Stored entries
════
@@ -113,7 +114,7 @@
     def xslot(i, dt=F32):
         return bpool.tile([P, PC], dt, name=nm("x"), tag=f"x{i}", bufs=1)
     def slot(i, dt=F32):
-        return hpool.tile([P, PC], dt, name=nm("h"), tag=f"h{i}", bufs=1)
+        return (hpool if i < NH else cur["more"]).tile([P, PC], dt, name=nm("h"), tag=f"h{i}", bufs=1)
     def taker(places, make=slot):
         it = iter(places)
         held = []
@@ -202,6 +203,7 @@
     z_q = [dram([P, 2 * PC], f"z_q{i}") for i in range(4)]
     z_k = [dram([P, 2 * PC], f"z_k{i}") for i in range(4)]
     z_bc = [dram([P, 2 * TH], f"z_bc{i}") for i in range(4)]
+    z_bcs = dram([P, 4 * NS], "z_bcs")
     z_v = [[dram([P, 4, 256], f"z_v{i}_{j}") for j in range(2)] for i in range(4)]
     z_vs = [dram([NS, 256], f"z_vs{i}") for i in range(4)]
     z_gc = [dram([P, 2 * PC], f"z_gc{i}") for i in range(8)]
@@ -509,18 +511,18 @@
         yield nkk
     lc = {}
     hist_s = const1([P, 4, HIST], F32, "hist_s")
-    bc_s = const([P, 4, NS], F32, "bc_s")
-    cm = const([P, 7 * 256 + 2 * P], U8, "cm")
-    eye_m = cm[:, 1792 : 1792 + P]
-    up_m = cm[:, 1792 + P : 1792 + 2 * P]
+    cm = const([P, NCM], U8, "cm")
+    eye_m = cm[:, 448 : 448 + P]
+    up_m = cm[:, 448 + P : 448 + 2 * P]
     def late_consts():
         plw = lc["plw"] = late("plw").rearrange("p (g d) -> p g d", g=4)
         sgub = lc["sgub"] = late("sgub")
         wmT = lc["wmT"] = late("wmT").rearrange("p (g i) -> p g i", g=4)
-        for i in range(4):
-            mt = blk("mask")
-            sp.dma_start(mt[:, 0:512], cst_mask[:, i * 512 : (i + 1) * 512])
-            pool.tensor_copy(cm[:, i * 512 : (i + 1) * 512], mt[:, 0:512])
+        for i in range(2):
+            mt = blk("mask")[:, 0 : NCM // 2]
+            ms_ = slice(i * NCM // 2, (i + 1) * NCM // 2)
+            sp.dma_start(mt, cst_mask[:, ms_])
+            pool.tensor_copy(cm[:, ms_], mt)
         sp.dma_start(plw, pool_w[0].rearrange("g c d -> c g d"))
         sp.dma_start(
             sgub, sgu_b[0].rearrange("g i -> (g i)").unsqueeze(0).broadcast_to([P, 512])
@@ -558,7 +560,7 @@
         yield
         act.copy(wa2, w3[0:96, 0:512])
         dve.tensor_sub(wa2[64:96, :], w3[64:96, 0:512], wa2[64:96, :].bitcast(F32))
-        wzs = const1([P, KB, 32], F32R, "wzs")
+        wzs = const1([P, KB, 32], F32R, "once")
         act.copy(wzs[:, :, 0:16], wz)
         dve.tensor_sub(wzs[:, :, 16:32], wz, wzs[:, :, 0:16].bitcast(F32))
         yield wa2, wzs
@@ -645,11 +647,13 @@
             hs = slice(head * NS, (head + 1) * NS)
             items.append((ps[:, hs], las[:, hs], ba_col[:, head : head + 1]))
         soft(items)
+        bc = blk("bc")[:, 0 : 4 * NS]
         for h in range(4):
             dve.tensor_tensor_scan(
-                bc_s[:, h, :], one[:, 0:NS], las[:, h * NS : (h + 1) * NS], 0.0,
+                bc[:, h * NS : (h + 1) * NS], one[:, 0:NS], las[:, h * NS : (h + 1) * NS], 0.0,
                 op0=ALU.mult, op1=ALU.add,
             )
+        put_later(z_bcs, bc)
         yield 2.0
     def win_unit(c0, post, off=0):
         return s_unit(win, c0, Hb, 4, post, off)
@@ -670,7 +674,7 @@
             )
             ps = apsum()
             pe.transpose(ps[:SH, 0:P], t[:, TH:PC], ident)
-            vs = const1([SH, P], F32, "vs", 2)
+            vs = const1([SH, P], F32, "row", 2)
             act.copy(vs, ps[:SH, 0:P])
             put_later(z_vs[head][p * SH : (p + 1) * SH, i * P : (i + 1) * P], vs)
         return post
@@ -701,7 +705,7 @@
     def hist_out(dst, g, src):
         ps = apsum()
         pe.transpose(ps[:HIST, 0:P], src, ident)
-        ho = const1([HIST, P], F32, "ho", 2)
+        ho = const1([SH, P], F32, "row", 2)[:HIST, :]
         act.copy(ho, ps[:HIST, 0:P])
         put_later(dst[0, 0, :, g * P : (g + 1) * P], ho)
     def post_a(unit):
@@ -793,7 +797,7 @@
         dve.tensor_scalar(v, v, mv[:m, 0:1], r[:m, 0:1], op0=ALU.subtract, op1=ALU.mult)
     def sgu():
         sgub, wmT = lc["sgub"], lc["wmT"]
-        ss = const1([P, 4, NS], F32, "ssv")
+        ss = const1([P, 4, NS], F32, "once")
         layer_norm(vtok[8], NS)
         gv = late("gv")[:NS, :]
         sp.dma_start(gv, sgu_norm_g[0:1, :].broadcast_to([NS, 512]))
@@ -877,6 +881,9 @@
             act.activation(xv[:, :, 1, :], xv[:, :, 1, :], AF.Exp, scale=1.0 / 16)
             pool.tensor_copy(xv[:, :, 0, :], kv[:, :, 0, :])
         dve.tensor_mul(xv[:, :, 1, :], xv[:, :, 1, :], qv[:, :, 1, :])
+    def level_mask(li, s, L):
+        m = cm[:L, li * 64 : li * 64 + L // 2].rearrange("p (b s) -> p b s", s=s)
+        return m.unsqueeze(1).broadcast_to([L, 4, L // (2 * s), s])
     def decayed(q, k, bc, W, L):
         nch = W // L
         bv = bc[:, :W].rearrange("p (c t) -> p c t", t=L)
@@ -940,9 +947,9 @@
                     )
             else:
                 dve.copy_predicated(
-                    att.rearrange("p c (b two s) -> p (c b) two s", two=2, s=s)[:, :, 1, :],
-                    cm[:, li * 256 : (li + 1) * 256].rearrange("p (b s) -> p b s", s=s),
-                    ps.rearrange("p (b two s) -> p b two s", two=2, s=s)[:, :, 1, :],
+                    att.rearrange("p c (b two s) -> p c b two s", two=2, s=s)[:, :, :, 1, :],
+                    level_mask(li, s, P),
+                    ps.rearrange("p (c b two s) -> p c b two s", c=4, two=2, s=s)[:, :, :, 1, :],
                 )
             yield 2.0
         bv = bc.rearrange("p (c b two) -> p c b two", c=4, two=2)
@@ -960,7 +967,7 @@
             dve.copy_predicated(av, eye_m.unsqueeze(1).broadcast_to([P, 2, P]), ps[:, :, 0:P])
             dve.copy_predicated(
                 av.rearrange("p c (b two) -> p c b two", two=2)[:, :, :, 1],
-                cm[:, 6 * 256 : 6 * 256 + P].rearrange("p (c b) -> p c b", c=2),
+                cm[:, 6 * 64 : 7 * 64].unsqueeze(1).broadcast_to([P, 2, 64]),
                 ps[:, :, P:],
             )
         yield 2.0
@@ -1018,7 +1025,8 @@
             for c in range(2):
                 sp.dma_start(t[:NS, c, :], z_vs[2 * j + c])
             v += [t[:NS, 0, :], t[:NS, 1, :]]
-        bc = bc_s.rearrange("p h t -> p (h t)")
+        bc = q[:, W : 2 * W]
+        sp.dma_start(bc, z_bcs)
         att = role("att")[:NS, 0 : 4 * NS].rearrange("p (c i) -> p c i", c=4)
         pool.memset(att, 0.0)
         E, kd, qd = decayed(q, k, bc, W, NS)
════
- Try it:
None of the records may be omitted; each is to be printed exactly.

- Solution:
@@ -113,7 +114,7 @@
     def xslot(i, dt=F32):
         return bpool.tile([P, PC], dt, name=nm("x"), tag=f"x{i}", bufs=1)
     def slot(i, dt=F32):
-        return hpool.tile([P, PC], dt, name=nm("h"), tag=f"h{i}", bufs=1)
+        return (hpool if i < NH else cur["more"]).tile([P, PC], dt, name=nm("h"), tag=f"h{i}", bufs=1)
     def taker(places, make=slot):
         it = iter(places)
         held = []
@@ -202,6 +203,7 @@
     z_q = [dram([P, 2 * PC], f"z_q{i}") for i in range(4)]
     z_k = [dram([P, 2 * PC], f"z_k{i}") for i in range(4)]
     z_bc = [dram([P, 2 * TH], f"z_bc{i}") for i in range(4)]
+    z_bcs = dram([P, 4 * NS], "z_bcs")
     z_v = [[dram([P, 4, 256], f"z_v{i}_{j}") for j in range(2)] for i in range(4)]
     z_vs = [dram([NS, 256], f"z_vs{i}") for i in range(4)]
     z_gc = [dram([P, 2 * PC], f"z_gc{i}") for i in range(8)]
@@ -509,18 +511,18 @@
         yield nkk
     lc = {}
     hist_s = const1([P, 4, HIST], F32, "hist_s")
-    bc_s = const([P, 4, NS], F32, "bc_s")
-    cm = const([P, 7 * 256 + 2 * P], U8, "cm")
-    eye_m = cm[:, 1792 : 1792 + P]
-    up_m = cm[:, 1792 + P : 1792 + 2 * P]
+    cm = const([P, NCM], U8, "cm")
+    eye_m = cm[:, 448 : 448 + P]
+    up_m = cm[:, 448 + P : 448 + 2 * P]
     def late_consts():
         plw = lc["plw"] = late("plw").rearrange("p (g d) -> p g d", g=4)
         sgub = lc["sgub"] = late("sgub")
         wmT = lc["wmT"] = late("wmT").rearrange("p (g i) -> p g i", g=4)
-        for i in range(4):
-            mt = blk("mask")
-            sp.dma_start(mt[:, 0:512], cst_mask[:, i * 512 : (i + 1) * 512])
-            pool.tensor_copy(cm[:, i * 512 : (i + 1) * 512], mt[:, 0:512])
+        for i in range(2):
+            mt = blk("mask")[:, 0 : NCM // 2]
+            ms_ = slice(i * NCM // 2, (i + 1) * NCM // 2)
+            sp.dma_start(mt, cst_mask[:, ms_])
+            pool.tensor_copy(cm[:, ms_], mt)
         sp.dma_start(plw, pool_w[0].rearrange("g c d -> c g d"))
         sp.dma_start(
             sgub, sgu_b[0].rearrange("g i -> (g i)").unsqueeze(0).broadcast_to([P, 512])
@@ -558,7 +560,7 @@
         yield
         act.copy(wa2, w3[0:96, 0:512])
         dve.tensor_sub(wa2[64:96, :], w3[64:96, 0:512], wa2[64:96, :].bitcast(F32))
-        wzs = const1([P, KB, 32], F32R, "wzs")
+        wzs = const1([P, KB, 32], F32R, "once")
         act.copy(wzs[:, :, 0:16], wz)
         dve.tensor_sub(wzs[:, :, 16:32], wz, wzs[:, :, 0:16].bitcast(F32))
         yield wa2, wzs
@@ -645,11 +647,13 @@
             hs = slice(head * NS, (head + 1) * NS)
             items.append((ps[:, hs], las[:, hs], ba_col[:, head : head + 1]))
         soft(items)
+        bc = blk("bc")[:, 0 : 4 * NS]
         for h in range(4):
             dve.tensor_tensor_scan(
-                bc_s[:, h, :], one[:, 0:NS], las[:, h * NS : (h + 1) * NS], 0.0,
+                bc[:, h * NS : (h + 1) * NS], one[:, 0:NS], las[:, h * NS : (h + 1) * NS], 0.0,
                 op0=ALU.mult, op1=ALU.add,
             )
+        put_later(z_bcs, bc)
         yield 2.0
     def win_unit(c0, post, off=0):
         return s_unit(win, c0, Hb, 4, post, off)
@@ -670,7 +674,7 @@
             )
             ps = apsum()
             pe.transpose(ps[:SH, 0:P], t[:, TH:PC], ident)
-            vs = const1([SH, P], F32, "vs", 2)
+            vs = const1([SH, P], F32, "row", 2)
             act.copy(vs, ps[:SH, 0:P])
             put_later(z_vs[head][p * SH : (p + 1) * SH, i * P : (i + 1) * P], vs)
         return post
@@ -701,7 +705,7 @@
     def hist_out(dst, g, src):
         ps = apsum()
         pe.transpose(ps[:HIST, 0:P], src, ident)
-        ho = const1([HIST, P], F32, "ho", 2)
+        ho = const1([SH, P], F32, "row", 2)[:HIST, :]
         act.copy(ho, ps[:HIST, 0:P])
         put_later(dst[0, 0, :, g * P : (g + 1) * P], ho)
     def post_a(unit):
@@ -793,7 +797,7 @@
         dve.tensor_scalar(v, v, mv[:m, 0:1], r[:m, 0:1], op0=ALU.subtract, op1=ALU.mult)
     def sgu():
         sgub, wmT = lc["sgub"], lc["wmT"]
-        ss = const1([P, 4, NS], F32, "ssv")
+        ss = const1([P, 4, NS], F32, "once")
         layer_norm(vtok[8], NS)
         gv = late("gv")[:NS, :]
         sp.dma_start(gv, sgu_norm_g[0:1, :].broadcast_to([NS, 512]))
@@ -877,6 +881,9 @@
             act.activation(xv[:, :, 1, :], xv[:, :, 1, :], AF.Exp, scale=1.0 / 16)
             pool.tensor_copy(xv[:, :, 0, :], kv[:, :, 0, :])
         dve.tensor_mul(xv[:, :, 1, :], xv[:, :, 1, :], qv[:, :, 1, :])
+    def level_mask(li, s, L):
+        m = cm[:L, li * 64 : li * 64 + L // 2].rearrange("p (b s) -> p b s", s=s)
+        return m.unsqueeze(1).broadcast_to([L, 4, L // (2 * s), s])
     def decayed(q, k, bc, W, L):
         nch = W // L
         bv = bc[:, :W].rearrange("p (c t) -> p c t", t=L)
@@ -940,9 +947,9 @@
                     )
             else:
                 dve.copy_predicated(
-                    att.rearrange("p c (b two s) -> p (c b) two s", two=2, s=s)[:, :, 1, :],
-                    cm[:, li * 256 : (li + 1) * 256].rearrange("p (b s) -> p b s", s=s),
-                    ps.rearrange("p (b two s) -> p b two s", two=2, s=s)[:, :, 1, :],
+                    att.rearrange("p c (b two s) -> p c b two s", two=2, s=s)[:, :, :, 1, :],
+                    level_mask(li, s, P),
+                    ps.rearrange("p (c b two s) -> p c b two s", c=4, two=2, s=s)[:, :, :, 1, :],
                 )
             yield 2.0
         bv = bc.rearrange("p (c b two) -> p c b two", c=4, two=2)
@@ -960,7 +967,7 @@
             dve.copy_predicated(av, eye_m.unsqueeze(1).broadcast_to([P, 2, P]), ps[:, :, 0:P])
             dve.copy_predicated(
                 av.rearrange("p c (b two) -> p c b two", two=2)[:, :, :, 1],
-                cm[:, 6 * 256 : 6 * 256 + P].rearrange("p (c b) -> p c b", c=2),
+                cm[:, 6 * 64 : 7 * 64].unsqueeze(1).broadcast_to([P, 2, 64]),
                 ps[:, :, P:],
             )
         yield 2.0
@@ -1018,7 +1025,8 @@
             for c in range(2):
                 sp.dma_start(t[:NS, c, :], z_vs[2 * j + c])
             v += [t[:NS, 0, :], t[:NS, 1, :]]
-        bc = bc_s.rearrange("p h t -> p (h t)")
+        bc = q[:, W : 2 * W]
+        sp.dma_start(bc, z_bcs)
         att = role("att")[:NS, 0 : 4 * NS].rearrange("p (c i) -> p c i", c=4)
         pool.memset(att, 0.0)
         E, kd, qd = decayed(q, k, bc, W, NS)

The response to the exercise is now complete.